◆ **PROBLEM DESCRIPTION**:
Each line from the start of the data below through the one containing "2. Space. The" must be reproduced exactly.

◆ **DATA IN THIS EXERCISE**:
┄┄┄┄┄┄┄┄┄┄┄┄┄┄┄┄┄┄┄┄

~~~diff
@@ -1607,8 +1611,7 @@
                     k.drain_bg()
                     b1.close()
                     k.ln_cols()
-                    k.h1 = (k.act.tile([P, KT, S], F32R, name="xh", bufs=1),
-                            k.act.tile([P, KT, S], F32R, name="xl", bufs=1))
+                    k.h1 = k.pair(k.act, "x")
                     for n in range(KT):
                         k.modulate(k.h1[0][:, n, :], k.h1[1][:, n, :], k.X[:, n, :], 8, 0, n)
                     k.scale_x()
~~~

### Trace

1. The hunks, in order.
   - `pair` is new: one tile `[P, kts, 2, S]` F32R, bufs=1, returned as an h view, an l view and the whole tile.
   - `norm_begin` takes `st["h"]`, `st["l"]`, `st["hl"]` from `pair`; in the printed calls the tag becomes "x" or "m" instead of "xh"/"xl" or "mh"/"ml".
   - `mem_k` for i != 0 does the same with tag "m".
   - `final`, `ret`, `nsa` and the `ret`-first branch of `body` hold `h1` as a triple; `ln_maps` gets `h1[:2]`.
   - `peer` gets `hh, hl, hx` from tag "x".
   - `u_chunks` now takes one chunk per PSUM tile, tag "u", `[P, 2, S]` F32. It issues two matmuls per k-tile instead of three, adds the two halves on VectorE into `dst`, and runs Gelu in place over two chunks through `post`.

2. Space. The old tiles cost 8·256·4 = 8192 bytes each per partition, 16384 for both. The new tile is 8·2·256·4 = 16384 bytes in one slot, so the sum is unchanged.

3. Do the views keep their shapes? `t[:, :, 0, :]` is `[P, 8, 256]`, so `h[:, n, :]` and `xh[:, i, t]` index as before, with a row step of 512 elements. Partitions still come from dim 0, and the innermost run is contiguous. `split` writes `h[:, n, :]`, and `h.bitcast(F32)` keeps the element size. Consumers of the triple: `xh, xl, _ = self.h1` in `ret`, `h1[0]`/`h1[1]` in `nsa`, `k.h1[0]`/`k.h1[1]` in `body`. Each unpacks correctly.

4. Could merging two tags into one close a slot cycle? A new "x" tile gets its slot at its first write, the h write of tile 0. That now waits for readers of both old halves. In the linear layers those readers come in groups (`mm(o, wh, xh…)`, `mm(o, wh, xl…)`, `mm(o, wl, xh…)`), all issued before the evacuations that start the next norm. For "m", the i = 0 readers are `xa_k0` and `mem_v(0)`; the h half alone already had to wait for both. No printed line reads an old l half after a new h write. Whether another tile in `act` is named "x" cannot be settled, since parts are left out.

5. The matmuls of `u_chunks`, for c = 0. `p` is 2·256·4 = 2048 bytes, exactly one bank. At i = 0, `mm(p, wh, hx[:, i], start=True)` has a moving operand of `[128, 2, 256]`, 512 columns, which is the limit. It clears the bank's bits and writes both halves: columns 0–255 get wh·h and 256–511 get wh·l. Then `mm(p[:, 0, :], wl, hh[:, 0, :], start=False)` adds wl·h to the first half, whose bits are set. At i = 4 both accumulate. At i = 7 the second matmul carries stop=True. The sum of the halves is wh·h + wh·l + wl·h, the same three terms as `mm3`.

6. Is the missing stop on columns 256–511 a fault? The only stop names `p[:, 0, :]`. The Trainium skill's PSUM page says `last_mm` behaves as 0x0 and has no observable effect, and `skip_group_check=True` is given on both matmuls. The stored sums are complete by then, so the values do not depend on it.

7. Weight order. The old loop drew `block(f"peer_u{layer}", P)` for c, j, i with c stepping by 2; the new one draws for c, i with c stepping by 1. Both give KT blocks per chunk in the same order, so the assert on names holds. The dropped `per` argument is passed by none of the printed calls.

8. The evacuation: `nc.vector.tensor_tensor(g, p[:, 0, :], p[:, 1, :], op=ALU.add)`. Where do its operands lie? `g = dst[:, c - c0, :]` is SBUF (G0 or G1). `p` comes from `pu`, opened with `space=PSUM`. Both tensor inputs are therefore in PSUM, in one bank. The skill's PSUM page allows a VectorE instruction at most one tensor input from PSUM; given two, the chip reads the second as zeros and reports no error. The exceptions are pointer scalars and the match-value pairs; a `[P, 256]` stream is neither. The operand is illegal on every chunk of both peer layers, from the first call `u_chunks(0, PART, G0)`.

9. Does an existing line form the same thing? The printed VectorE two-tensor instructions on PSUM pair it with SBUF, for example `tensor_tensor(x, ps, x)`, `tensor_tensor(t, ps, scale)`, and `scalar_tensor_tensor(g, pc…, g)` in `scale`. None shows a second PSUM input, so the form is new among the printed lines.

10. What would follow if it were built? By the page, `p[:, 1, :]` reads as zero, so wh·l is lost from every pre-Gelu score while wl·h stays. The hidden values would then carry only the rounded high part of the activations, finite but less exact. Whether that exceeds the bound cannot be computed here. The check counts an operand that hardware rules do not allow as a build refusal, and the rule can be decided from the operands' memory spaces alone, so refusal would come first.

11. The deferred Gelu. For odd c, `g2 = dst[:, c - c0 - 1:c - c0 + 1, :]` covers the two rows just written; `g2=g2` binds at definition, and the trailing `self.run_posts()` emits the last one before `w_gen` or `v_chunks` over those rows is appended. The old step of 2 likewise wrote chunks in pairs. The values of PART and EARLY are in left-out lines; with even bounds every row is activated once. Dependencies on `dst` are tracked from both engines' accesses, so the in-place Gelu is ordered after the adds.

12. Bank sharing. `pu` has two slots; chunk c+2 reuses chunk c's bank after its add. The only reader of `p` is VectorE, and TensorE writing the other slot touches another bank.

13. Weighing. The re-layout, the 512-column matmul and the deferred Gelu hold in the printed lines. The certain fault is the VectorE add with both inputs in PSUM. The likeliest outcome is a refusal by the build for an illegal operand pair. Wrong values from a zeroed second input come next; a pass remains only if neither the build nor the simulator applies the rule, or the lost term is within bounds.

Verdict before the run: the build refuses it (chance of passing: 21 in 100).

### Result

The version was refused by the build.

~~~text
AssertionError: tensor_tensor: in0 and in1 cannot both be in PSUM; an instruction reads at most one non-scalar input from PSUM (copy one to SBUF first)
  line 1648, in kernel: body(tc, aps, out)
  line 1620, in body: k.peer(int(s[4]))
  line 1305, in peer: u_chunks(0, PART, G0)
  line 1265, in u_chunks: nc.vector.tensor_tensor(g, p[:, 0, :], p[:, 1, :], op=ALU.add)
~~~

┄┄┄┄┄┄┄┄┄┄┄┄┄┄┄┄┄┄┄┄

◆ **SOLUTION FOR THIS EXERCISE**:
~~~diff
@@ -1607,8 +1611,7 @@
                     k.drain_bg()
                     b1.close()
                     k.ln_cols()
-                    k.h1 = (k.act.tile([P, KT, S], F32R, name="xh", bufs=1),
-                            k.act.tile([P, KT, S], F32R, name="xl", bufs=1))
+                    k.h1 = k.pair(k.act, "x")
                     for n in range(KT):
                         k.modulate(k.h1[0][:, n, :], k.h1[1][:, n, :], k.X[:, n, :], 8, 0, n)
                     k.scale_x()
~~~

### Trace

1. The hunks, in order.
   - `pair` is new: one tile `[P, kts, 2, S]` F32R, bufs=1, returned as an h view, an l view and the whole tile.
   - `norm_begin` takes `st["h"]`, `st["l"]`, `st["hl"]` from `pair`; in the printed calls the tag becomes "x" or "m" instead of "xh"/"xl" or "mh"/"ml".
   - `mem_k` for i != 0 does the same with tag "m".
   - `final`, `ret`, `nsa` and the `ret`-first branch of `body` hold `h1` as a triple; `ln_maps` gets `h1[:2]`.
   - `peer` gets `hh, hl, hx` from tag "x".
   - `u_chunks` now takes one chunk per PSUM tile, tag "u", `[P, 2, S]` F32. It issues two matmuls per k-tile instead of three, adds the two halves on VectorE into `dst`, and runs Gelu in place over two chunks through `post`.

2. Space. The old tiles cost 8·256·4 = 8192 bytes each per partition, 16384 for both. The new tile is 8·2·256·4 = 16384 bytes in one slot, so the sum is unchanged.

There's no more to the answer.